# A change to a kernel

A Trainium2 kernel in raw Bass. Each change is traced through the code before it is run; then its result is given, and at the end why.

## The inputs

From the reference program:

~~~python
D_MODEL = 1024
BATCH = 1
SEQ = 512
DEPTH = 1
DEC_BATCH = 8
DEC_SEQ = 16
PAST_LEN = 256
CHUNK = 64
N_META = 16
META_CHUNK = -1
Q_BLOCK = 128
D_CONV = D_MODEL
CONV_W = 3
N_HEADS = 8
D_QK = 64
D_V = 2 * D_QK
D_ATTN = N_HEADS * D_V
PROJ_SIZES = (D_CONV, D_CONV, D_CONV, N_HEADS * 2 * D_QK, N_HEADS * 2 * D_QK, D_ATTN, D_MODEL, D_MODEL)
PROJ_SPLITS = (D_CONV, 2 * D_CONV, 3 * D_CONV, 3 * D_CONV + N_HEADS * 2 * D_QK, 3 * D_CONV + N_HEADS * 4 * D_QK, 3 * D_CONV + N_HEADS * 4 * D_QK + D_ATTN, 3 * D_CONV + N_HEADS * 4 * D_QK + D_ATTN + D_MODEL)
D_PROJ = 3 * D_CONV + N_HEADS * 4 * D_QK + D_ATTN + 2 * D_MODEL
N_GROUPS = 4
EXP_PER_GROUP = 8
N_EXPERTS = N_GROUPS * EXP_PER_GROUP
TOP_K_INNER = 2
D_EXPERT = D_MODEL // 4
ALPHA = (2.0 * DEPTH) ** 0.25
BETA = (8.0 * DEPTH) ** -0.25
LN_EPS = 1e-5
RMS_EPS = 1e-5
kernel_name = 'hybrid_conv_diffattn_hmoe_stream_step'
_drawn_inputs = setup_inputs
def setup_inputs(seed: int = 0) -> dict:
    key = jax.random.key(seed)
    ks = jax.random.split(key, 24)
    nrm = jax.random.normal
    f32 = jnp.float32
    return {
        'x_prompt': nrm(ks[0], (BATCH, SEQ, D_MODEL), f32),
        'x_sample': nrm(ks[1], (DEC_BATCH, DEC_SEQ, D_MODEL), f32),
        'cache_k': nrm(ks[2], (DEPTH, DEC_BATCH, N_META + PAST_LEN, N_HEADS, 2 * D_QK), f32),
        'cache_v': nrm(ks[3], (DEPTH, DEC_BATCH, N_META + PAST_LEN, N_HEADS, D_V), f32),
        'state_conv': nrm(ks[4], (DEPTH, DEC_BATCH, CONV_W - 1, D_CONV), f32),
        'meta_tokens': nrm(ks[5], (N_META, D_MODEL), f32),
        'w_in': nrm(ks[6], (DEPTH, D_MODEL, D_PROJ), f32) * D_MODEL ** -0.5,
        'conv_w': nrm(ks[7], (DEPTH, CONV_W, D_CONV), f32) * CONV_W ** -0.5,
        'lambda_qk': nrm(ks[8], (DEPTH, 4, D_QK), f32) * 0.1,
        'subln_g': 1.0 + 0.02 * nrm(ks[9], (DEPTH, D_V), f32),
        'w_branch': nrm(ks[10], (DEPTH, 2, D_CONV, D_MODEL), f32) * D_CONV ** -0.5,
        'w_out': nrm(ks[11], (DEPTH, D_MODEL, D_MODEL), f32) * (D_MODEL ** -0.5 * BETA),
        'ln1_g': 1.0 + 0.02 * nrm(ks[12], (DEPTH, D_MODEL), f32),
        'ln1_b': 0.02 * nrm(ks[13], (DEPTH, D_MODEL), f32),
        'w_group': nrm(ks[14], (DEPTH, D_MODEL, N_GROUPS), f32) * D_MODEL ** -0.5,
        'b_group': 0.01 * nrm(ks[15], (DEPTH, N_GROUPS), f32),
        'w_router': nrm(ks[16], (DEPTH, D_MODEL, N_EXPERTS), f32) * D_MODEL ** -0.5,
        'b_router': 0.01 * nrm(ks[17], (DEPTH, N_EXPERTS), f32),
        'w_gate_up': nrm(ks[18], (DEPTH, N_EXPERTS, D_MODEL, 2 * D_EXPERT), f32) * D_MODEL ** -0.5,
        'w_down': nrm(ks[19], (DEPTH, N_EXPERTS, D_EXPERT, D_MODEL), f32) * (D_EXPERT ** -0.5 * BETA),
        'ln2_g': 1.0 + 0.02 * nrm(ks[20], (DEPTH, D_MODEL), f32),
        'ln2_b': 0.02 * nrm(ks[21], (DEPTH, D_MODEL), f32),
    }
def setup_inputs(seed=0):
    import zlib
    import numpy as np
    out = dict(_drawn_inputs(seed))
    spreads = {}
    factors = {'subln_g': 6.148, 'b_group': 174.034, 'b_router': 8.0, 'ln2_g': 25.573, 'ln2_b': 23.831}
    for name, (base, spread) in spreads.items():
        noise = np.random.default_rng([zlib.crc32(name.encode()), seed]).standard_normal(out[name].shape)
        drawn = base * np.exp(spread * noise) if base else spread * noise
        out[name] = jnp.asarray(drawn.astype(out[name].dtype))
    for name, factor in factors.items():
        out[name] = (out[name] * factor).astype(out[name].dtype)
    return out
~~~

◆ ◆ ◆

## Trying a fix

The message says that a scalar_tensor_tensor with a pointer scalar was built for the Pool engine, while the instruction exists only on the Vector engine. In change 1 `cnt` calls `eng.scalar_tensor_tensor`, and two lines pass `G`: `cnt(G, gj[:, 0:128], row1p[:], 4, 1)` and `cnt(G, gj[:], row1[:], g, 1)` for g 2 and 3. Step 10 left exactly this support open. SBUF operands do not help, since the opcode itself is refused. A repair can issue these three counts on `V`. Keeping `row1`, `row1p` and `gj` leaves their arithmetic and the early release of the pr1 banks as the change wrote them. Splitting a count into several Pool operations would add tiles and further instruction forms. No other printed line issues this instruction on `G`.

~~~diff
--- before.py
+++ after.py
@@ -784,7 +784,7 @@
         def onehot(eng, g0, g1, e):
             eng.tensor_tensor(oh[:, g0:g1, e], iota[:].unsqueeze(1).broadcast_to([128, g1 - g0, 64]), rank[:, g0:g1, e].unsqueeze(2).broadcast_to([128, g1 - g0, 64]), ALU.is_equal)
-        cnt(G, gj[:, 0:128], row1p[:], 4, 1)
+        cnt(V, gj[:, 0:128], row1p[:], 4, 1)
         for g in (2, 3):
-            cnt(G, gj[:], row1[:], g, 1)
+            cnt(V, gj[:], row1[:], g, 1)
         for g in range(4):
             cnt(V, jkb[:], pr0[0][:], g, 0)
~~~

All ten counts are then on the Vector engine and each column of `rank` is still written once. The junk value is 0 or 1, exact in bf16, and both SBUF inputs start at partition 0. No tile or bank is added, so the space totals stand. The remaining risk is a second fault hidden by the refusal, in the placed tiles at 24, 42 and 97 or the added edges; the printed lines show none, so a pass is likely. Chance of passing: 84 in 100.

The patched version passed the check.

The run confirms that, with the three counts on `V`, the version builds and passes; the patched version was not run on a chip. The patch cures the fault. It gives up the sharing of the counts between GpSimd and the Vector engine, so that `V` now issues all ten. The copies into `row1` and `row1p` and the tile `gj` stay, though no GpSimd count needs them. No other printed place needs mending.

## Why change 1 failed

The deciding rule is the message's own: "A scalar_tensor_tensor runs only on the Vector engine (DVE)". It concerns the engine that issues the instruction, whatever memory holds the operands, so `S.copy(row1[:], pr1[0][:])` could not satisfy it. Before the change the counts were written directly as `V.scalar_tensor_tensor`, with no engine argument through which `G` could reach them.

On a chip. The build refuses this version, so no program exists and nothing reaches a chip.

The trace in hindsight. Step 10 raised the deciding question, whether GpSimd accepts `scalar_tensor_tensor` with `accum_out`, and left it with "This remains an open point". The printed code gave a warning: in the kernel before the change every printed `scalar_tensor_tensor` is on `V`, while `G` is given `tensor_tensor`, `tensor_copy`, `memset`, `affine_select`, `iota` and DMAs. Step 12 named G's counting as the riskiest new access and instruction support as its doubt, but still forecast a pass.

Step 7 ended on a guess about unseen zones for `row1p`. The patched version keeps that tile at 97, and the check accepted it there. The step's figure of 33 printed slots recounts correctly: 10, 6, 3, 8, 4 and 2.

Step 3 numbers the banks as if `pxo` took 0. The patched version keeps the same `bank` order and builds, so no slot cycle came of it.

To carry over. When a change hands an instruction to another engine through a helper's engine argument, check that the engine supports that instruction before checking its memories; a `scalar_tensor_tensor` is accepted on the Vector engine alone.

◆ ◆ ◆

- [Required action]
Reproducing the whole listing above is not the task. Copy exactly only the lines from the one with "ALPHA = (2.0 * DEPTH) ** 0.25" to the one with "D_MODEL, D_MODEL), f32)", both kept.

- [The answer]
ALPHA = (2.0 * DEPTH) ** 0.25
BETA = (8.0 * DEPTH) ** -0.25
LN_EPS = 1e-5
RMS_EPS = 1e-5
kernel_name = 'hybrid_conv_diffattn_hmoe_stream_step'
_drawn_inputs = setup_inputs
def setup_inputs(seed: int = 0) -> dict:
    key = jax.random.key(seed)
    ks = jax.random.split(key, 24)
    nrm = jax.random.normal
    f32 = jnp.float32
    return {
        'x_prompt': nrm(ks[0], (BATCH, SEQ, D_MODEL), f32),
        'x_sample': nrm(ks[1], (DEC_BATCH, DEC_SEQ, D_MODEL), f32),
        'cache_k': nrm(ks[2], (DEPTH, DEC_BATCH, N_META + PAST_LEN, N_HEADS, 2 * D_QK), f32),
        'cache_v': nrm(ks[3], (DEPTH, DEC_BATCH, N_META + PAST_LEN, N_HEADS, D_V), f32),
        'state_conv': nrm(ks[4], (DEPTH, DEC_BATCH, CONV_W - 1, D_CONV), f32),
        'meta_tokens': nrm(ks[5], (N_META, D_MODEL), f32),
        'w_in': nrm(ks[6], (DEPTH, D_MODEL, D_PROJ), f32) * D_MODEL ** -0.5,
        'conv_w': nrm(ks[7], (DEPTH, CONV_W, D_CONV), f32) * CONV_W ** -0.5,
        'lambda_qk': nrm(ks[8], (DEPTH, 4, D_QK), f32) * 0.1,
        'subln_g': 1.0 + 0.02 * nrm(ks[9], (DEPTH, D_V), f32),
        'w_branch': nrm(ks[10], (DEPTH, 2, D_CONV, D_MODEL), f32) * D_CONV ** -0.5,
        'w_out': nrm(ks[11], (DEPTH, D_MODEL, D_MODEL), f32) * (D_MODEL ** -0.5 * BETA),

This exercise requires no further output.